_Input material_.
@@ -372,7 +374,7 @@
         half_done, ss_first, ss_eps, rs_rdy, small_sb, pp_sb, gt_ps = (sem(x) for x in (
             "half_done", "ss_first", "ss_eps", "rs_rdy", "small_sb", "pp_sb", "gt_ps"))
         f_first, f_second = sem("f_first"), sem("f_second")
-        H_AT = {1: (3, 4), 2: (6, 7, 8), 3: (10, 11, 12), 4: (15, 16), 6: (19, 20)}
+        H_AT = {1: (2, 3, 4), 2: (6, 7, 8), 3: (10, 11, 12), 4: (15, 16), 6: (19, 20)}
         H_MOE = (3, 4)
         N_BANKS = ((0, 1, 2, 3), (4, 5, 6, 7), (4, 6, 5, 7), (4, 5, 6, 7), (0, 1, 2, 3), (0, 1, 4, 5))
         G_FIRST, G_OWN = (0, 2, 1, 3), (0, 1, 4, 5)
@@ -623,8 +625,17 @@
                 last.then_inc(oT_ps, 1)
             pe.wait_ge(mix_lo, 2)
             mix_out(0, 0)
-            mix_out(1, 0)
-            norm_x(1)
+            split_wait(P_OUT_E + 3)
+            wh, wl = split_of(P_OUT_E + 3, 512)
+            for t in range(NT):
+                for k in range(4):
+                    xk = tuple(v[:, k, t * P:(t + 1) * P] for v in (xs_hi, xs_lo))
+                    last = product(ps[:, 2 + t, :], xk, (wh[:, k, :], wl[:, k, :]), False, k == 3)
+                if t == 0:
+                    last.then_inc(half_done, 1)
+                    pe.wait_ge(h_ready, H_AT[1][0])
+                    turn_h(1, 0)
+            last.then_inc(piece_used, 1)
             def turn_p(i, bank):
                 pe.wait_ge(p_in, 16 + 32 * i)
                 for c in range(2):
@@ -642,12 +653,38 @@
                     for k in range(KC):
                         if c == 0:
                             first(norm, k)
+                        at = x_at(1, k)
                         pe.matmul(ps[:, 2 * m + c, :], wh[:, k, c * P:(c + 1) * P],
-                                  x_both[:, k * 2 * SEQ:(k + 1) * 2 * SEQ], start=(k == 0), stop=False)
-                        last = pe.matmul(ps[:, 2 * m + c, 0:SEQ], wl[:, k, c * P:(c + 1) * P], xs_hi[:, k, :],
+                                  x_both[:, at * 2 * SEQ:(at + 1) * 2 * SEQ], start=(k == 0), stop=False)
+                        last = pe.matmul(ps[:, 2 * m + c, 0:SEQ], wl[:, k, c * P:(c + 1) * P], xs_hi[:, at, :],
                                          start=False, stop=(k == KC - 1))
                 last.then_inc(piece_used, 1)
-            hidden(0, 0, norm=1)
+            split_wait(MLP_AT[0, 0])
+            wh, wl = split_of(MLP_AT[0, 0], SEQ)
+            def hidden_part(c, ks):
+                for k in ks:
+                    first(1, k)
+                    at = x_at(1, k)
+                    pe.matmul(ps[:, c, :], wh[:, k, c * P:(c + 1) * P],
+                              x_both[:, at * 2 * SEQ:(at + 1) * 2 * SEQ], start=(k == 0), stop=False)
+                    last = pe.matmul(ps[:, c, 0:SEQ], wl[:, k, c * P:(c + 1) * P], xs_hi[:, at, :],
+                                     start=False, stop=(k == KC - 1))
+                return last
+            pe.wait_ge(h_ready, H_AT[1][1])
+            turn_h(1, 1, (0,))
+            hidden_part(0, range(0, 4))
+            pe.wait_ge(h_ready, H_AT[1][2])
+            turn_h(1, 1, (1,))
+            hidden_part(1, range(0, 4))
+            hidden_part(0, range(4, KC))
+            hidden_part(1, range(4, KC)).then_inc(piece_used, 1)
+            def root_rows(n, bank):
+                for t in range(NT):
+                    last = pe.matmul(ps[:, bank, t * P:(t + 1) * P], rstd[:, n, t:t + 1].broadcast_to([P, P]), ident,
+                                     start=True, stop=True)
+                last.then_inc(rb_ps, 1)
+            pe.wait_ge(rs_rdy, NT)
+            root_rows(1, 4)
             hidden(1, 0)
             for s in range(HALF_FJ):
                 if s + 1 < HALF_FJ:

_Task prompt_. Search the records for the word "stop", then list every line that has it.

_Expected answer_.
-                                  x_both[:, k * 2 * SEQ:(k + 1) * 2 * SEQ], start=(k == 0), stop=False)
+                                  x_both[:, at * 2 * SEQ:(at + 1) * 2 * SEQ], start=(k == 0), stop=False)
                                          start=False, stop=(k == KC - 1))
+                              x_both[:, at * 2 * SEQ:(at + 1) * 2 * SEQ], start=(k == 0), stop=False)
+                                     start=False, stop=(k == KC - 1))
+                                     start=True, stop=True)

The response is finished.